#### Assignment
Instruction for the entries that follow: retype exactly the lines from the line with "(512) are placed" to the line with "5. Do the weight", both included, and omit all others.

(Records drawn from a dataset)
====================

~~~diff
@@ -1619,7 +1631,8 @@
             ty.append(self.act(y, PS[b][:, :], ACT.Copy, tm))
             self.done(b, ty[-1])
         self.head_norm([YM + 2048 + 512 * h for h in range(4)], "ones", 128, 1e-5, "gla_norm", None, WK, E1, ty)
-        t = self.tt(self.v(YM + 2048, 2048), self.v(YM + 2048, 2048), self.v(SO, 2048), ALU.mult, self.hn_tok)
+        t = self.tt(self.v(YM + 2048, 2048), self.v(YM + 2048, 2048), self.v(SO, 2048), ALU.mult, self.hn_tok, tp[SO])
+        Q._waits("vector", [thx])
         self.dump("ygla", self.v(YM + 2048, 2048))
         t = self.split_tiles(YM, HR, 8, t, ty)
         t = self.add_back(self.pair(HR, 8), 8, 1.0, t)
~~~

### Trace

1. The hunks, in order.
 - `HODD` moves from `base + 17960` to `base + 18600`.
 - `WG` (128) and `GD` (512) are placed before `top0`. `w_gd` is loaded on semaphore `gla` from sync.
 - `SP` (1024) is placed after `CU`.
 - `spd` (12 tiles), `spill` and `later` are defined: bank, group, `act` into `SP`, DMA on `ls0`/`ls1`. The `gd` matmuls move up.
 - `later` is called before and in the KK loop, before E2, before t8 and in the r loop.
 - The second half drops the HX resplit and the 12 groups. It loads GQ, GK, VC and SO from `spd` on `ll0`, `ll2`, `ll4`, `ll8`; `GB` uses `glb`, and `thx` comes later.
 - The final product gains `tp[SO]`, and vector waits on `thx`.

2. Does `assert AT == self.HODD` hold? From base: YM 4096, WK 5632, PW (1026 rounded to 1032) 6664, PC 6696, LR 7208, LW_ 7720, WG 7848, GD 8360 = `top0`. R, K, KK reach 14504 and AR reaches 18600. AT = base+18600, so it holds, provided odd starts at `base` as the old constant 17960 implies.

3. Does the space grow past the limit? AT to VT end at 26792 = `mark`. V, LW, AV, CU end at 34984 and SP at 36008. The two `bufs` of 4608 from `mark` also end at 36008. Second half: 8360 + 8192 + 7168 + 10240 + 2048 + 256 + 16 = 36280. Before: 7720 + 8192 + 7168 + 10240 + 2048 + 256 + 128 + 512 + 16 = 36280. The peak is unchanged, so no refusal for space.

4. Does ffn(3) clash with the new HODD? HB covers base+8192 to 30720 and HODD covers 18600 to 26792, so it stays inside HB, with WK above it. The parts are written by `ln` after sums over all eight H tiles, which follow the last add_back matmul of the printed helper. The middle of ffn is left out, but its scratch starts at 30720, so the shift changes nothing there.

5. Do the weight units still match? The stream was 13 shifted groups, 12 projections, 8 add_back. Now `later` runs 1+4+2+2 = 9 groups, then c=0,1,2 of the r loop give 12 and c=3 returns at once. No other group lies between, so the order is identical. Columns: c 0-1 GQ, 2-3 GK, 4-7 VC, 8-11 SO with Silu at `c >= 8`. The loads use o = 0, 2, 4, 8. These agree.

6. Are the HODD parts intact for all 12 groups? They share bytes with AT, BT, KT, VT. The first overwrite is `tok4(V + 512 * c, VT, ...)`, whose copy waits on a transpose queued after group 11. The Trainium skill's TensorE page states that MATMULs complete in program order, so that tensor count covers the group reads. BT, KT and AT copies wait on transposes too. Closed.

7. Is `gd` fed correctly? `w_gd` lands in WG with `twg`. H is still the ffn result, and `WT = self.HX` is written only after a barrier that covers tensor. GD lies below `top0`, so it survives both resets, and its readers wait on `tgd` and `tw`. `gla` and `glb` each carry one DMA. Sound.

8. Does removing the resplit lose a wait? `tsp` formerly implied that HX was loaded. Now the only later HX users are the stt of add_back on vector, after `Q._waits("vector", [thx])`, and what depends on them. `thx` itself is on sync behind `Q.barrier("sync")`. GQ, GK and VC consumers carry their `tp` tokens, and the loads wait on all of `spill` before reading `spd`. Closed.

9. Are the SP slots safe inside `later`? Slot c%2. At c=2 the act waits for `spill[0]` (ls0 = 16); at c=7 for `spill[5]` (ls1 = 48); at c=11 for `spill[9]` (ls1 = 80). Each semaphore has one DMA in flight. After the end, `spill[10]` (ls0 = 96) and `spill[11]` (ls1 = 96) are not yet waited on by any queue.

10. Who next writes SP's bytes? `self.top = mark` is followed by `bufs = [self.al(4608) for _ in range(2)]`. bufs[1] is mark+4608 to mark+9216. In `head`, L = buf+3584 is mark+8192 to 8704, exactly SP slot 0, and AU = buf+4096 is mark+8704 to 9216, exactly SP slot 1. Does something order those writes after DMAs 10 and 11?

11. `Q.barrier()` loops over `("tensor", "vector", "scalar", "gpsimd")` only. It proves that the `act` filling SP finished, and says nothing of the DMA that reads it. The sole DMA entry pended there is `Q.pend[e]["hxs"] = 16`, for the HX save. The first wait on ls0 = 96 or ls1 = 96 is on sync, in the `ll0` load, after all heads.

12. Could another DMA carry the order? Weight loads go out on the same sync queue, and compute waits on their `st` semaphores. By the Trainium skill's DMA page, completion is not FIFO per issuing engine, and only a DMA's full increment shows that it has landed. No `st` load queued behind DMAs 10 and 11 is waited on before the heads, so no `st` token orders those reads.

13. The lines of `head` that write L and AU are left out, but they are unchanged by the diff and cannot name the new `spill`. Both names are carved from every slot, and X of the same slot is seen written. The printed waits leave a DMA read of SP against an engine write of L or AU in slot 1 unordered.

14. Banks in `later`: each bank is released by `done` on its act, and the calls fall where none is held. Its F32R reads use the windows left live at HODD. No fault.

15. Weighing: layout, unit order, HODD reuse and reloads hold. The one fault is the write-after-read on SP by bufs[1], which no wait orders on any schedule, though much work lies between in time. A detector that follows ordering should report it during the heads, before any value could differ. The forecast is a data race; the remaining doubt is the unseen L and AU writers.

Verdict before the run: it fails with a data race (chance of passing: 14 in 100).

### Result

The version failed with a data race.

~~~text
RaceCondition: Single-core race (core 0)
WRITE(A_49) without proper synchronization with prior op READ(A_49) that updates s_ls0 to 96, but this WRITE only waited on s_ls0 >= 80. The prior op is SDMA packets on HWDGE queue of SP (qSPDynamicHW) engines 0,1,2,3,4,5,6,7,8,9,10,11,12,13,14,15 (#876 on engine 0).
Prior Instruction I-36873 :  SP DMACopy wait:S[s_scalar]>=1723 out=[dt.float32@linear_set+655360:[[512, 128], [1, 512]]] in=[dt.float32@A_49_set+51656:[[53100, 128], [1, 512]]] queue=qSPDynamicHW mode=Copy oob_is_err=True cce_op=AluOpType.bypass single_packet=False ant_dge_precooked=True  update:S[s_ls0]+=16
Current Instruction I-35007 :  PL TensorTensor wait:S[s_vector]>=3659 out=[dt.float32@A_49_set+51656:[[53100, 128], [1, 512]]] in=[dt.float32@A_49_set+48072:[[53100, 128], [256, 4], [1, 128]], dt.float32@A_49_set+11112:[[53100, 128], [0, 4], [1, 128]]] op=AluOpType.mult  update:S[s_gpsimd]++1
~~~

====================

#### Written answer
 - `WG` (128) and `GD` (512) are placed before `top0`. `w_gd` is loaded on semaphore `gla` from sync.
 - `SP` (1024) is placed after `CU`.
 - `spd` (12 tiles), `spill` and `later` are defined: bank, group, `act` into `SP`, DMA on `ls0`/`ls1`. The `gd` matmuls move up.
 - `later` is called before and in the KK loop, before E2, before t8 and in the r loop.
 - The second half drops the HX resplit and the 12 groups. It loads GQ, GK, VC and SO from `spd` on `ll0`, `ll2`, `ll4`, `ll8`; `GB` uses `glb`, and `thx` comes later.
 - The final product gains `tp[SO]`, and vector waits on `thx`.

2. Does `assert AT == self.HODD` hold? From base: YM 4096, WK 5632, PW (1026 rounded to 1032) 6664, PC 6696, LR 7208, LW_ 7720, WG 7848, GD 8360 = `top0`. R, K, KK reach 14504 and AR reaches 18600. AT = base+18600, so it holds, provided odd starts at `base` as the old constant 17960 implies.

3. Does the space grow past the limit? AT to VT end at 26792 = `mark`. V, LW, AV, CU end at 34984 and SP at 36008. The two `bufs` of 4608 from `mark` also end at 36008. Second half: 8360 + 8192 + 7168 + 10240 + 2048 + 256 + 16 = 36280. Before: 7720 + 8192 + 7168 + 10240 + 2048 + 256 + 128 + 512 + 16 = 36280. The peak is unchanged, so no refusal for space.

4. Does ffn(3) clash with the new HODD? HB covers base+8192 to 30720 and HODD covers 18600 to 26792, so it stays inside HB, with WK above it. The parts are written by `ln` after sums over all eight H tiles, which follow the last add_back matmul of the printed helper. The middle of ffn is left out, but its scratch starts at 30720, so the shift changes nothing there.

5. Do the weight units still match? The stream was 13 shifted groups, 12 projections, 8 add_back. Now `later` runs 1+4+2+2 = 9 groups, then c=0,1,2 of the r loop give 12 and c=3 returns at once. No other group lies between, so the order is identical. Columns: c 0-1 GQ, 2-3 GK, 4-7 VC, 8-11 SO with Silu at `c >= 8`. The loads use o = 0, 2, 4, 8. These agree.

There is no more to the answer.